### Records drawn from a dataset
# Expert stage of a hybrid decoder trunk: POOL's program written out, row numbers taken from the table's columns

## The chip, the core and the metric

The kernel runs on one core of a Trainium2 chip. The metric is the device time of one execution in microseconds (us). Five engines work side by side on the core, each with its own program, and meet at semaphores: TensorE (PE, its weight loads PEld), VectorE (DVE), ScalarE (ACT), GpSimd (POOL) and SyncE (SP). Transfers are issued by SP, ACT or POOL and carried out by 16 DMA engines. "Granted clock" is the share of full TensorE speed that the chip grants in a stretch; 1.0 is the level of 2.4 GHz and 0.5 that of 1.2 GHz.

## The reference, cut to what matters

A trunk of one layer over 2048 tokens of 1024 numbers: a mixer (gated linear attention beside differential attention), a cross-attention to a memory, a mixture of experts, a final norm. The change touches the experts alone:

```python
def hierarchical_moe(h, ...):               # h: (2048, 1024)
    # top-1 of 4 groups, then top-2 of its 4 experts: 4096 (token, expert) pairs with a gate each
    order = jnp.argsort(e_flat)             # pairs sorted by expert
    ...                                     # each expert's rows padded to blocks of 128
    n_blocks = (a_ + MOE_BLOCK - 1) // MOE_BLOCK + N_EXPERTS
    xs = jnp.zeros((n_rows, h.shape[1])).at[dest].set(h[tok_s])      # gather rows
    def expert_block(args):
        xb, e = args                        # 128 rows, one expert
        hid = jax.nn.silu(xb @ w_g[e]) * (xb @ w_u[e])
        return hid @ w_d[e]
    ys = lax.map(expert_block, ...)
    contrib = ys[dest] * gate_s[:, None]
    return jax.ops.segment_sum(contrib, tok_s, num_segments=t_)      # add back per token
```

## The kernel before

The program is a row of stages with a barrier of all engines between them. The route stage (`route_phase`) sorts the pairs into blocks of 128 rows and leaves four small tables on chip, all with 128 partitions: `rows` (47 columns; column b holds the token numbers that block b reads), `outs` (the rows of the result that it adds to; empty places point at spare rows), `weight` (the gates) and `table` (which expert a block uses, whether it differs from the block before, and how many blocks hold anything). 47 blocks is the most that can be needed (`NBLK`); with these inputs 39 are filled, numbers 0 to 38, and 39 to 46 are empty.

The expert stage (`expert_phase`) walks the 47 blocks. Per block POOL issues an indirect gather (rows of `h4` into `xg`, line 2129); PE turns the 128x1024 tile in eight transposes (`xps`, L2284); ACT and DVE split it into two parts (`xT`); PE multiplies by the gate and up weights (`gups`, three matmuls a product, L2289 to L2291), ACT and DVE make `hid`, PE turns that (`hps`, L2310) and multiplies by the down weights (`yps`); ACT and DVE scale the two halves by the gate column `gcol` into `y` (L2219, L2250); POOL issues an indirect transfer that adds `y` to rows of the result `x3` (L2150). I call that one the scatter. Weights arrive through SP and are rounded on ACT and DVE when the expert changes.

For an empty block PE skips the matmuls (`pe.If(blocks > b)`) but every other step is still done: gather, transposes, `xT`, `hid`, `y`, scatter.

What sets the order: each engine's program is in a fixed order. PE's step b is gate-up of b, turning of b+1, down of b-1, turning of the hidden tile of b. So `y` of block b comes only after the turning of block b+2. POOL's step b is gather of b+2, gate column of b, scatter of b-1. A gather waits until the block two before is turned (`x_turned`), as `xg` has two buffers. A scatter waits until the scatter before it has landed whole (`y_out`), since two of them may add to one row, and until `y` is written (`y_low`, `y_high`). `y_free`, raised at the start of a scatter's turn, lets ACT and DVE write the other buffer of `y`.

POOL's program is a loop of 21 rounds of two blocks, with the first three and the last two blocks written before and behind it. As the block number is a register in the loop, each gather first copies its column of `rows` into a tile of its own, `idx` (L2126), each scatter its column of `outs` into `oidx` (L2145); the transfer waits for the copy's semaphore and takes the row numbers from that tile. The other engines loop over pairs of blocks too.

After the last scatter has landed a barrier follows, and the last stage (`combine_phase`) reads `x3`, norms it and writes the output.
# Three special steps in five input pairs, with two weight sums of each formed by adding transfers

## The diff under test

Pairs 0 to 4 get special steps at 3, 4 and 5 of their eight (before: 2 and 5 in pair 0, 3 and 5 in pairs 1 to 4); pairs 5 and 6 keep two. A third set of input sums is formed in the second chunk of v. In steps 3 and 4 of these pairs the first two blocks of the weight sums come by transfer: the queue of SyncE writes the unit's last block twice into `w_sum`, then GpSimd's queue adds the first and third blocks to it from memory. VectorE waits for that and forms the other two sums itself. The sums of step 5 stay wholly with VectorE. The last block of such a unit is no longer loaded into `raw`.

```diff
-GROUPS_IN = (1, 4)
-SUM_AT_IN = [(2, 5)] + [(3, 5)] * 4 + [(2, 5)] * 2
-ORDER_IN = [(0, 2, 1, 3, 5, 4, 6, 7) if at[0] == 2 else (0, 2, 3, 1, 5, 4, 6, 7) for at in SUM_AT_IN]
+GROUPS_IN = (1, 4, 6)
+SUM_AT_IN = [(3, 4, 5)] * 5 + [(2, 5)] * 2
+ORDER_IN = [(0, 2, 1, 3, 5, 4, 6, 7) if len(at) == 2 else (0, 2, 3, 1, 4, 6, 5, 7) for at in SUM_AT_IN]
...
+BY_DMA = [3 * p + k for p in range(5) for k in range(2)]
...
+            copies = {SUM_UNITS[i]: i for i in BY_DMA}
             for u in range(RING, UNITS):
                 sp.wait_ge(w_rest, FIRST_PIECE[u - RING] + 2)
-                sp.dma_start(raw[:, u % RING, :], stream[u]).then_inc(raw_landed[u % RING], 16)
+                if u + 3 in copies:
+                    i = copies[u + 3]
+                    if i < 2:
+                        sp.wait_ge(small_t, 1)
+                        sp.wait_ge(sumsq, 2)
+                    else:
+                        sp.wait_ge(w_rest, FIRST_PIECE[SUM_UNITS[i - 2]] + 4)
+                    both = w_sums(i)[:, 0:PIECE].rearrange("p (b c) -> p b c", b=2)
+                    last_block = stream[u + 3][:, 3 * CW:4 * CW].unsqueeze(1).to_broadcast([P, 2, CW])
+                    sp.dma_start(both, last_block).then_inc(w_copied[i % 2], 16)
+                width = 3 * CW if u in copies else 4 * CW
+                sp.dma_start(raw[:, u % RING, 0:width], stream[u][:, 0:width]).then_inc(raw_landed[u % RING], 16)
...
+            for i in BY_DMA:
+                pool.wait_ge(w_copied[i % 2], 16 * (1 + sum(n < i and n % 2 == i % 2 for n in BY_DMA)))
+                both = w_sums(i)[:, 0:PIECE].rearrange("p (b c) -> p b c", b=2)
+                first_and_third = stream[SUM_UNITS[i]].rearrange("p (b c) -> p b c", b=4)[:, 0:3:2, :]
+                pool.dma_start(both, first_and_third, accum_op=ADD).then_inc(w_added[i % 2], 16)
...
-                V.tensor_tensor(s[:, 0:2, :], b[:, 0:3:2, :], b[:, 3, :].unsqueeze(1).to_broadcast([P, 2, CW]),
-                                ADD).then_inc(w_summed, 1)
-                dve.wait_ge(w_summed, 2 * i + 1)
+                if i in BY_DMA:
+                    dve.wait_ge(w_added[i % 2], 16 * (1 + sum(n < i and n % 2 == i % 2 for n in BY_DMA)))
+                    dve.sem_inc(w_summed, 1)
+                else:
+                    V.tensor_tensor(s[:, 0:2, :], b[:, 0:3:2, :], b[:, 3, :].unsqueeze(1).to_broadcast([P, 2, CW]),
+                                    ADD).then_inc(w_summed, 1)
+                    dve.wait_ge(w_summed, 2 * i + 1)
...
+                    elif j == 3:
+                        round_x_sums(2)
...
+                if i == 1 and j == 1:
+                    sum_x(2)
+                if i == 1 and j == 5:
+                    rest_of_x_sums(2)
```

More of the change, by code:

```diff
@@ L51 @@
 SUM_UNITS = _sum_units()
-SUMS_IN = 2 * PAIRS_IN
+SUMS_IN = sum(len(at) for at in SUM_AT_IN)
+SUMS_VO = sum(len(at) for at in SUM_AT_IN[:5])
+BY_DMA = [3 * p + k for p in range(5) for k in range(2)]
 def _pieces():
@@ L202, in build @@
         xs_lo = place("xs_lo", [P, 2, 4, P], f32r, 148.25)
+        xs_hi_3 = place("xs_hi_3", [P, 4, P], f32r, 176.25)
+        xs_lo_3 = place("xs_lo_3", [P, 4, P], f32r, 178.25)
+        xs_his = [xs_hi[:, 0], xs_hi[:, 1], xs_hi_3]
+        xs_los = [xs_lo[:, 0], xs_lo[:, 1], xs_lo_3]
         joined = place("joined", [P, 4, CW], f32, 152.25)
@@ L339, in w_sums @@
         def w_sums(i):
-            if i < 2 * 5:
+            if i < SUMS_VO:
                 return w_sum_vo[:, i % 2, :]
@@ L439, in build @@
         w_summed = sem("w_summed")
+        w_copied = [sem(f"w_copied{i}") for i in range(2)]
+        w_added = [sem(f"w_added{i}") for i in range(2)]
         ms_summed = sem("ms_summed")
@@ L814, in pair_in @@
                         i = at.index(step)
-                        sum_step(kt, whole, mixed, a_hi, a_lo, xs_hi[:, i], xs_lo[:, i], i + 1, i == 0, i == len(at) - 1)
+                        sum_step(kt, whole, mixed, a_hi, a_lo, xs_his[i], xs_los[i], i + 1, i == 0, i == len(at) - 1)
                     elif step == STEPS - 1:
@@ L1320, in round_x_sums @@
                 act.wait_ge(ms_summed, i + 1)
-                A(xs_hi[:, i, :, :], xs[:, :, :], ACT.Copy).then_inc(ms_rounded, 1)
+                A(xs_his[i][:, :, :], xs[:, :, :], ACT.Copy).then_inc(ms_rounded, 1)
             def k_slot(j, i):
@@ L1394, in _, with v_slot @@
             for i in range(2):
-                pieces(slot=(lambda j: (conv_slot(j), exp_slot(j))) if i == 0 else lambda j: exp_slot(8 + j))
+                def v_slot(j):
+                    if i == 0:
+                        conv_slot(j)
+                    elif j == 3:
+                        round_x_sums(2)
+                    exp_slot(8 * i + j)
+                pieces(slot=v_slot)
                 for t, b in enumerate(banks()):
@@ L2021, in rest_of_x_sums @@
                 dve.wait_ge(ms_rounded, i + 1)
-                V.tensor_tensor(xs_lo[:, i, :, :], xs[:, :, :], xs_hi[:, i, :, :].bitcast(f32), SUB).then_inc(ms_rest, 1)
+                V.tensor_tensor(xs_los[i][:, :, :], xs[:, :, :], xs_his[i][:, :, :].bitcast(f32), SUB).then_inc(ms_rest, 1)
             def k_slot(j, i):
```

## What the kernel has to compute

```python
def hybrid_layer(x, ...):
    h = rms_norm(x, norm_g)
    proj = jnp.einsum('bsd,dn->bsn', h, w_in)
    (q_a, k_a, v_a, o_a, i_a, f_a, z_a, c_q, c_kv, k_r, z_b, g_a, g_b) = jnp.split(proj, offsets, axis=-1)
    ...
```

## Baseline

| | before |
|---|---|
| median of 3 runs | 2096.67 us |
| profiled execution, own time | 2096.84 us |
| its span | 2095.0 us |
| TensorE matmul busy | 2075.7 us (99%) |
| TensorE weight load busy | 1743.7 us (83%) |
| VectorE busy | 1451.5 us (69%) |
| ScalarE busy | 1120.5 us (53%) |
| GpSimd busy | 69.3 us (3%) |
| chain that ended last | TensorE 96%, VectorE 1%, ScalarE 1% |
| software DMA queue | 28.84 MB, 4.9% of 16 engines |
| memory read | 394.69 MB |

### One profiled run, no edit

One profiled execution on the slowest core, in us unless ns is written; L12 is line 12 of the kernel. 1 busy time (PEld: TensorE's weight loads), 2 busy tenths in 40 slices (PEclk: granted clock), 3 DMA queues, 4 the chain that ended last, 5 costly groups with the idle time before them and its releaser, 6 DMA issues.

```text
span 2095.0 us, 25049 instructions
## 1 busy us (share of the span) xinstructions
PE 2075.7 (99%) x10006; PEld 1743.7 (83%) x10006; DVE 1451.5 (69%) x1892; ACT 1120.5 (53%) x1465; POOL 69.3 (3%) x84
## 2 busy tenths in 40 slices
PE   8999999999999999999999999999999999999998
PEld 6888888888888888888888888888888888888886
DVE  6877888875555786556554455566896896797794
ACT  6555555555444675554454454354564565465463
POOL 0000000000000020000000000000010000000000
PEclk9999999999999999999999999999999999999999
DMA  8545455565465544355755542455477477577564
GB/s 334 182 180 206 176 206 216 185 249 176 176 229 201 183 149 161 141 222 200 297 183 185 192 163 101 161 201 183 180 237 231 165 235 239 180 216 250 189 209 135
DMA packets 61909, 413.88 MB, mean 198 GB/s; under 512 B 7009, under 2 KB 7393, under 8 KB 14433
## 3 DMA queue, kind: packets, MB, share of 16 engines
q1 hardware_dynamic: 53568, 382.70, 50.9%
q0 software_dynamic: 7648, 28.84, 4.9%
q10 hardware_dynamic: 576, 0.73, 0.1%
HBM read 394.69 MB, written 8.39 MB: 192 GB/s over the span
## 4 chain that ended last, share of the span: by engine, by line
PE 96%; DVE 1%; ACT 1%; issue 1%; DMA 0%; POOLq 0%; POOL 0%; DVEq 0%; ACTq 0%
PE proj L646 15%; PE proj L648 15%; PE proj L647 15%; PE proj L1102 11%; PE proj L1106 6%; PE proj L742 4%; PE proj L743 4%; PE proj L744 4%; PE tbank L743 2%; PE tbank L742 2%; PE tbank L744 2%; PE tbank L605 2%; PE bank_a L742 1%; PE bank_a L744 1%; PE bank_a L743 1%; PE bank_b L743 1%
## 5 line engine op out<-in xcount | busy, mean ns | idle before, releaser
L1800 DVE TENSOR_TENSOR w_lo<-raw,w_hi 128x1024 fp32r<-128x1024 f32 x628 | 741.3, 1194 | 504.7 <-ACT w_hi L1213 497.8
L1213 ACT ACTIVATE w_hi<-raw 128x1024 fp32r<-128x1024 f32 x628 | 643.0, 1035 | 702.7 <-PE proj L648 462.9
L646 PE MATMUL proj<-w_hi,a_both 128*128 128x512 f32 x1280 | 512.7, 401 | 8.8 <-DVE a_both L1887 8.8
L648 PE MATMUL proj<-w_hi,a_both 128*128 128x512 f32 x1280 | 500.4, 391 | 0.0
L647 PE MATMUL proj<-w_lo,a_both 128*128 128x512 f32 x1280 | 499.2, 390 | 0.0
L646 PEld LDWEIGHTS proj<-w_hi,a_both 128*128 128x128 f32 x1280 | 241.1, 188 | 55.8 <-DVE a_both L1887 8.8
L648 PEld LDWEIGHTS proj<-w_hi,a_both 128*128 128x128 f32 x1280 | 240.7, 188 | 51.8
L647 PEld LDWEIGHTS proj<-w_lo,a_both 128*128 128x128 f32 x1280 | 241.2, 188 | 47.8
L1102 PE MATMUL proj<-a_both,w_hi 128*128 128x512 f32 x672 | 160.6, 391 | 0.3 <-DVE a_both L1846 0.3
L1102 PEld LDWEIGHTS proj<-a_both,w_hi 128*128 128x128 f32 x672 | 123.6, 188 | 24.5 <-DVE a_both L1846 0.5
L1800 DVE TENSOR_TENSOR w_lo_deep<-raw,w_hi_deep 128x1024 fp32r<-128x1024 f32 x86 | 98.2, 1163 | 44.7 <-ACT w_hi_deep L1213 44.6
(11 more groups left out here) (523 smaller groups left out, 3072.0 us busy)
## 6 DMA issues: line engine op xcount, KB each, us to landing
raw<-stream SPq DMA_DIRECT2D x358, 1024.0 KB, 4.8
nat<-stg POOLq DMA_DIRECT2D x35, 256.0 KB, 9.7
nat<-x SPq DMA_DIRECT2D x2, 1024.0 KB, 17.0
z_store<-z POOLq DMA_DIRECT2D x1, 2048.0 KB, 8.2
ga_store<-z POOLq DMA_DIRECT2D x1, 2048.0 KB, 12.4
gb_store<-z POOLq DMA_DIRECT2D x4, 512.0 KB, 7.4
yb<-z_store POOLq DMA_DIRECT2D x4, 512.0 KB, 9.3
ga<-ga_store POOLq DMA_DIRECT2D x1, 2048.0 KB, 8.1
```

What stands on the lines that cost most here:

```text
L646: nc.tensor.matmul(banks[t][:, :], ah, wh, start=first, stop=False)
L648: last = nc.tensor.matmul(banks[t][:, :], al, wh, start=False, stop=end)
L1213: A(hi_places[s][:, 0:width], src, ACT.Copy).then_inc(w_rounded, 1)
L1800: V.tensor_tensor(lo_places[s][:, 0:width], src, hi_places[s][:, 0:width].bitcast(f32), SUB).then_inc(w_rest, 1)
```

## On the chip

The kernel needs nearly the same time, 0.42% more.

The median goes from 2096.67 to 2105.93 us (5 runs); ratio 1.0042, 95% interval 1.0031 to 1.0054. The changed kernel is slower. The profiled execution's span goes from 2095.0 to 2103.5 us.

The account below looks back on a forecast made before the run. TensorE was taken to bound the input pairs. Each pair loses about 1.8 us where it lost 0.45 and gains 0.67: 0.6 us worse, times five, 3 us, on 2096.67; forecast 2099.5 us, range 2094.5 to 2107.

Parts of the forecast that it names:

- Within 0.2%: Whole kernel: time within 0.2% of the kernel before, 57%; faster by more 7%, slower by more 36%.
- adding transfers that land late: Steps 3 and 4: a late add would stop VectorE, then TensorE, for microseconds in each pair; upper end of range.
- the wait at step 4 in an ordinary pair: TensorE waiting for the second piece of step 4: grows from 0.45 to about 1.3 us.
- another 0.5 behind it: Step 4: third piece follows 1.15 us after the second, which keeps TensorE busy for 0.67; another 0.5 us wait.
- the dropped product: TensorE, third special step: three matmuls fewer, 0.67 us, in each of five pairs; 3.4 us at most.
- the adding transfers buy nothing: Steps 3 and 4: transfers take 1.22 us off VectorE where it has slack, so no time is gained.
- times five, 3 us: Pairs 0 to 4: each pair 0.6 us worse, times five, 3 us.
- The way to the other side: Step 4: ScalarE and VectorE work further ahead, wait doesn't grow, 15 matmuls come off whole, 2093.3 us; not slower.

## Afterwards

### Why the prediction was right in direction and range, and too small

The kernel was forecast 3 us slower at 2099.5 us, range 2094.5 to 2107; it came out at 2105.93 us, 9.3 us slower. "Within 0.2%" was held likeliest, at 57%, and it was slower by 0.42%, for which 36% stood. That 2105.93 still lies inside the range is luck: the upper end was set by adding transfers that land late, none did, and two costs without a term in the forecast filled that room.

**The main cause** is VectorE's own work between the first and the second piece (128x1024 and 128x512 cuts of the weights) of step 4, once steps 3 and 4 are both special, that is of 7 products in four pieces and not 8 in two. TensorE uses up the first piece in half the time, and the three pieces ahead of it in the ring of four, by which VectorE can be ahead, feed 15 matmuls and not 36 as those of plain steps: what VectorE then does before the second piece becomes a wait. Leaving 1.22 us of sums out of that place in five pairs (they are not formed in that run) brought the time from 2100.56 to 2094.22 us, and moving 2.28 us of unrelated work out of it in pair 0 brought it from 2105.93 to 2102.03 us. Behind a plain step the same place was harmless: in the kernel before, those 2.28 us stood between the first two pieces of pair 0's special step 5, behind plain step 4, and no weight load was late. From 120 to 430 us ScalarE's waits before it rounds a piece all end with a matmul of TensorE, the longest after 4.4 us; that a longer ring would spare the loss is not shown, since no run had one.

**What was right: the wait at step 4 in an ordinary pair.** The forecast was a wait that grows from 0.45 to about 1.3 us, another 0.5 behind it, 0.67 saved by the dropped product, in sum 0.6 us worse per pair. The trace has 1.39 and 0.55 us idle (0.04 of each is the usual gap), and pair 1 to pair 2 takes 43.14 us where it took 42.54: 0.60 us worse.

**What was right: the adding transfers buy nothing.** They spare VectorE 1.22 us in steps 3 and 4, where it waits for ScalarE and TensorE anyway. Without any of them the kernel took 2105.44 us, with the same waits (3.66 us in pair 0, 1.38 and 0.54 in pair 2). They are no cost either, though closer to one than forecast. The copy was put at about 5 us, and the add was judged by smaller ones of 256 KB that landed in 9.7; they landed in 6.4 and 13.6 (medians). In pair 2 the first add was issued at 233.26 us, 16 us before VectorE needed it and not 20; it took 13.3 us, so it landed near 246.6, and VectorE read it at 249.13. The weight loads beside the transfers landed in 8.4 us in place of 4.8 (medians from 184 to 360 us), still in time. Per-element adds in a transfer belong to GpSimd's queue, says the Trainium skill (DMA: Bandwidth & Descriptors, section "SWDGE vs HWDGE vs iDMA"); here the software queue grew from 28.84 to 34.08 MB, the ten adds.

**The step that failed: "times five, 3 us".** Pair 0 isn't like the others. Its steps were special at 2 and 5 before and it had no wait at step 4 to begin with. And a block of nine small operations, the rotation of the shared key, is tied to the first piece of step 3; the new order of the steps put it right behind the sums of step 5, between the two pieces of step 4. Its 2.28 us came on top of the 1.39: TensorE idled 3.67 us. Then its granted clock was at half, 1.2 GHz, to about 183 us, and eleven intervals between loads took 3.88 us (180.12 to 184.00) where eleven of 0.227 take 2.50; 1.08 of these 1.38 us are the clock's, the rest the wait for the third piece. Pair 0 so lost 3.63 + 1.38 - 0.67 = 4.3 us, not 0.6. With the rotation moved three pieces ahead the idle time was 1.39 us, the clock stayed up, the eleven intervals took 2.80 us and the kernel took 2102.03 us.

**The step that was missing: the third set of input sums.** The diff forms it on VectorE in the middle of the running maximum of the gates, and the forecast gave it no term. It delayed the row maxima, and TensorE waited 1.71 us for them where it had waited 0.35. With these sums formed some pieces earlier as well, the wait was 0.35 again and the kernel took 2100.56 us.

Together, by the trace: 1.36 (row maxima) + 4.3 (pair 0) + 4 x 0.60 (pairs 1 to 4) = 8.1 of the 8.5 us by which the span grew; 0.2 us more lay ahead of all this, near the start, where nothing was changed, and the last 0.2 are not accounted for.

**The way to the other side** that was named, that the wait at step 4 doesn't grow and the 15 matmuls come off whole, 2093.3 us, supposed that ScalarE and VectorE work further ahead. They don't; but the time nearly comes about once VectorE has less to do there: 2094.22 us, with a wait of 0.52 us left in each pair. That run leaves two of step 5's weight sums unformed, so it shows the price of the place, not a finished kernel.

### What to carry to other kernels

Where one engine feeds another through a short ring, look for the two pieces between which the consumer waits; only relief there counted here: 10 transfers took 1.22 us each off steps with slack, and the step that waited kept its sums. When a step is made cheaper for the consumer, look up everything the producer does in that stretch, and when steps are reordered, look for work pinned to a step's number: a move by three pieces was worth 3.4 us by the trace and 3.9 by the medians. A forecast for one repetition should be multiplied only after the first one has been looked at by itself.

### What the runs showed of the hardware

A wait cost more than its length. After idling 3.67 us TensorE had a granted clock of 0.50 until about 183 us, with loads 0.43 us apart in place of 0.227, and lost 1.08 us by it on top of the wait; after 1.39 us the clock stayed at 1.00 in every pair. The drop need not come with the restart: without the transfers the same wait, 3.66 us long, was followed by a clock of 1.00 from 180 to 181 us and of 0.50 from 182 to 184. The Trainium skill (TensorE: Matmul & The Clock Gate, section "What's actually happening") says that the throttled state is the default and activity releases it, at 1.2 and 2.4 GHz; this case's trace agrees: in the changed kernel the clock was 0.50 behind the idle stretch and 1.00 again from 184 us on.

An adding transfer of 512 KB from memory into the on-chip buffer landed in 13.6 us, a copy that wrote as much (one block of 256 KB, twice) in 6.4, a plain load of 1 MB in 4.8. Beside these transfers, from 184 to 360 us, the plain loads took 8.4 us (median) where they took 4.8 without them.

### DIRECTIONS FOR THIS TASK
Each line from the top of the records down to the one with "## The chip, the core and the metric" must be retyped exactly; include both ends and nothing else.

### ANSWER TO THE EXERCISE
# Expert stage of a hybrid decoder trunk: POOL's program written out, row numbers taken from the table's columns

## The chip, the core and the metric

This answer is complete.